> Materials provided
::::
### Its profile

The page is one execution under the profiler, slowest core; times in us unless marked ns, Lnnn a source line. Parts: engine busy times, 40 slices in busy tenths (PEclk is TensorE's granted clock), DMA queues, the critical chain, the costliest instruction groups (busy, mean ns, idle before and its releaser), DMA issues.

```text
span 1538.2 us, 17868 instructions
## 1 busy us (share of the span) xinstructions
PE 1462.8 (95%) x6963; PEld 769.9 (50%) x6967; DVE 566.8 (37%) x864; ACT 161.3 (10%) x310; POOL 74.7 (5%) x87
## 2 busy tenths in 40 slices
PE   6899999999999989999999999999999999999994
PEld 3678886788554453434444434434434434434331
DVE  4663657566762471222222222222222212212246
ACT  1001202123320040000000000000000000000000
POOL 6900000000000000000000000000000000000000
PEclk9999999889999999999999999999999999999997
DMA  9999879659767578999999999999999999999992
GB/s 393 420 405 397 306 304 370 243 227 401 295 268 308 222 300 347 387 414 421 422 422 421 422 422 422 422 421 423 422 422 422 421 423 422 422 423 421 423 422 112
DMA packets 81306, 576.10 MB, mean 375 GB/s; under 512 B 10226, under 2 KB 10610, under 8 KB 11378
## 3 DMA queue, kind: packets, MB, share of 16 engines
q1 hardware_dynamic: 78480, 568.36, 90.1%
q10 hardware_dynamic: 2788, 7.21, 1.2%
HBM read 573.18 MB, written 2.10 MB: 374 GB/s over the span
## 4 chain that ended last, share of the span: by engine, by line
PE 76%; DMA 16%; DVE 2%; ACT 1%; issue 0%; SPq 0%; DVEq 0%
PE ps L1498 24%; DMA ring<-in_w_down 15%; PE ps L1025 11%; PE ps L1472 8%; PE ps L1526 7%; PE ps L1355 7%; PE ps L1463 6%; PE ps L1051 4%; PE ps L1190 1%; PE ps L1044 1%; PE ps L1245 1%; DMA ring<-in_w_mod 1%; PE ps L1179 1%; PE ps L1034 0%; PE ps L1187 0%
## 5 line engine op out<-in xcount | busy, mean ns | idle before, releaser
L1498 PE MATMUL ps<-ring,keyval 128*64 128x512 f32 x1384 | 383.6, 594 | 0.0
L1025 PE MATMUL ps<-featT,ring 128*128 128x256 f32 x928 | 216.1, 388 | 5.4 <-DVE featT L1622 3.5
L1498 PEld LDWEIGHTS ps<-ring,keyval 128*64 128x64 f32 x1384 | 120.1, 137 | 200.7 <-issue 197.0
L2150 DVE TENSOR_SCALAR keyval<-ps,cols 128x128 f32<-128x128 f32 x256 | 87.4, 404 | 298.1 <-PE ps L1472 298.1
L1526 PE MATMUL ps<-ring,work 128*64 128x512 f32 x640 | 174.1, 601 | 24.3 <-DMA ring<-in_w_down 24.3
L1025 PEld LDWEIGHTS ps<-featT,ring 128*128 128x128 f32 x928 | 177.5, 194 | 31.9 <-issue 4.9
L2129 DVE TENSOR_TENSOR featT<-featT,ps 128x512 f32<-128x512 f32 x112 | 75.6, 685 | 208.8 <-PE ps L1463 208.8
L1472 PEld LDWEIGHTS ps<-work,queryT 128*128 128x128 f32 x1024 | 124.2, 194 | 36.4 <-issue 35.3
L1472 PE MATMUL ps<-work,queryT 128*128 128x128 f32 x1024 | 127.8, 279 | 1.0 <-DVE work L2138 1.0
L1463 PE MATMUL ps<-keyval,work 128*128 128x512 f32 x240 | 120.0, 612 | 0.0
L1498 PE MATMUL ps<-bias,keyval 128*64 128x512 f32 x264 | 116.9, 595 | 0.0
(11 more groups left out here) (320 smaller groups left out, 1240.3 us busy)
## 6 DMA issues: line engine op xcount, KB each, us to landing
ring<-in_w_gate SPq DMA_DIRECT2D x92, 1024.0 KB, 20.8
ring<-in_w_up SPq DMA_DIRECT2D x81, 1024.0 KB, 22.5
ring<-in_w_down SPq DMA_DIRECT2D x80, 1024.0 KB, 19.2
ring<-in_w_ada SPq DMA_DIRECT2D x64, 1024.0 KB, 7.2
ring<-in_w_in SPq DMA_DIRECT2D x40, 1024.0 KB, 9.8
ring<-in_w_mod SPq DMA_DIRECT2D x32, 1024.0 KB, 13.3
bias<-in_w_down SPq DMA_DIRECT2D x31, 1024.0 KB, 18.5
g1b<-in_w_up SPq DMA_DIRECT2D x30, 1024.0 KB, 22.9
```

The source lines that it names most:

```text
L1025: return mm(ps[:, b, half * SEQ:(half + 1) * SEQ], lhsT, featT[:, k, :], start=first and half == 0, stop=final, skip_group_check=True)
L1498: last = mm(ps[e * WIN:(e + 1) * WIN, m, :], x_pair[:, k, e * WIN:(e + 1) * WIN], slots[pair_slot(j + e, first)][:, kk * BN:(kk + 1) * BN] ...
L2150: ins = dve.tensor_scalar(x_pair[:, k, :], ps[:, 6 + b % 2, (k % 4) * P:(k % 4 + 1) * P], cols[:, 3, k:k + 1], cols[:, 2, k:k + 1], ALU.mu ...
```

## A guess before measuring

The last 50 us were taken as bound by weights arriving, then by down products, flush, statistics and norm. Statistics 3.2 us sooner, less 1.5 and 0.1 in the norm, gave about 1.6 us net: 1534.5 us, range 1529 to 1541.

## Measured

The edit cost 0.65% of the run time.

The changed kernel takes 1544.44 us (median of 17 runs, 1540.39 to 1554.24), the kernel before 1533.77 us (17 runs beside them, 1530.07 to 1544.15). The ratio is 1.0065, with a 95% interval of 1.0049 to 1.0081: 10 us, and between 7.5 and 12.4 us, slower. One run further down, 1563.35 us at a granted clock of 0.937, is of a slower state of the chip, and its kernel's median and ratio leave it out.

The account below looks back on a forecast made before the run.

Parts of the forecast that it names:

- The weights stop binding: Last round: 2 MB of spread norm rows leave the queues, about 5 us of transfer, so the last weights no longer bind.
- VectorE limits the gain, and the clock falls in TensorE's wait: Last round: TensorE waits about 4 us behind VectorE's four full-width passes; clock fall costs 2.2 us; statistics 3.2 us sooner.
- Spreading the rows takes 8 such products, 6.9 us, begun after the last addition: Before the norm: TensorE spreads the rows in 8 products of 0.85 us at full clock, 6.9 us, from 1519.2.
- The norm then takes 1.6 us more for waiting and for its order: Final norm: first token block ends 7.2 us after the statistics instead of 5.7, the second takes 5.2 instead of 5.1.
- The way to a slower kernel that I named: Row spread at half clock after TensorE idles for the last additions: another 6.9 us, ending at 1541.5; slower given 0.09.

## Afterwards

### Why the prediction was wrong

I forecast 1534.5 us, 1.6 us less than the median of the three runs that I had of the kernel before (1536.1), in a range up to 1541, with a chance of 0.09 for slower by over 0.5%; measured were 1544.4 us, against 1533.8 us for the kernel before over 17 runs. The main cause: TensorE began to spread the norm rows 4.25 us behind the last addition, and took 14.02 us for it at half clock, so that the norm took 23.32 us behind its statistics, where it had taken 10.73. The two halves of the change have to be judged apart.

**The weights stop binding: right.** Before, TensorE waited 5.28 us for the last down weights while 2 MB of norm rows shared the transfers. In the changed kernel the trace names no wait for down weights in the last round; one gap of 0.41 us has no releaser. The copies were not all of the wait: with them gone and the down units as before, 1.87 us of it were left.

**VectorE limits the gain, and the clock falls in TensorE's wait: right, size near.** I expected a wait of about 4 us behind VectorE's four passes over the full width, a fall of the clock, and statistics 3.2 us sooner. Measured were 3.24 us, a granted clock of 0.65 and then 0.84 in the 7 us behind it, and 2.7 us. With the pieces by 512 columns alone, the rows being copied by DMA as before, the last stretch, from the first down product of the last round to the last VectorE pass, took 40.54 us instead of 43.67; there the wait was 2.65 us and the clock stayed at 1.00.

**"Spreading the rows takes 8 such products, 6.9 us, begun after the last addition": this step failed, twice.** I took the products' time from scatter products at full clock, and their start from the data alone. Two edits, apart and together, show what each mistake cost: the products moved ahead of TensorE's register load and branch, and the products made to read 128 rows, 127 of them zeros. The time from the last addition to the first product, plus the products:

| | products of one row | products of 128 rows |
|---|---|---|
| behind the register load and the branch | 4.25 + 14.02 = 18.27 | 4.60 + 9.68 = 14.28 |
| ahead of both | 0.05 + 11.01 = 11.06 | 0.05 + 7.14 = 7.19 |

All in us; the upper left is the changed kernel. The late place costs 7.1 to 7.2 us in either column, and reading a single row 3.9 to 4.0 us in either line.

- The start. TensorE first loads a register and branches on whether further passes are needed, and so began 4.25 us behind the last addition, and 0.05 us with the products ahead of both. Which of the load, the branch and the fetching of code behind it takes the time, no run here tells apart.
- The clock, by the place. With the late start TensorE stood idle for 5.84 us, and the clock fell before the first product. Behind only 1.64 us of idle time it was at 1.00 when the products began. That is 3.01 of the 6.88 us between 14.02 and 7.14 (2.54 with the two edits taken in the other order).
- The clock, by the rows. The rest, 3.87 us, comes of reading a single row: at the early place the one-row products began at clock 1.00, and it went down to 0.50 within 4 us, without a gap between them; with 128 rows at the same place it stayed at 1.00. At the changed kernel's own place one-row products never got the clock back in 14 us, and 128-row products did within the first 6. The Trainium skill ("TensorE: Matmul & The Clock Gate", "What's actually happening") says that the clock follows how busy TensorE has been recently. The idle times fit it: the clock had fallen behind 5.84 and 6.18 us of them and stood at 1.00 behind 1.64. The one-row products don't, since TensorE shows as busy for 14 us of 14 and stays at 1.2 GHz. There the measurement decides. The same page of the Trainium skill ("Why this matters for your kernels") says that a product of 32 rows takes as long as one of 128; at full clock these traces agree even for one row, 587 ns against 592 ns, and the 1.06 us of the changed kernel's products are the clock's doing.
::::
> What you need to do
Throughout the material above, find every line holding "packets" and copy it.

> Exercise answer
DMA packets 81306, 576.10 MB, mean 375 GB/s; under 512 B 10226, under 2 KB 10610, under 8 KB 11378
## 3 DMA queue, kind: packets, MB, share of 16 engines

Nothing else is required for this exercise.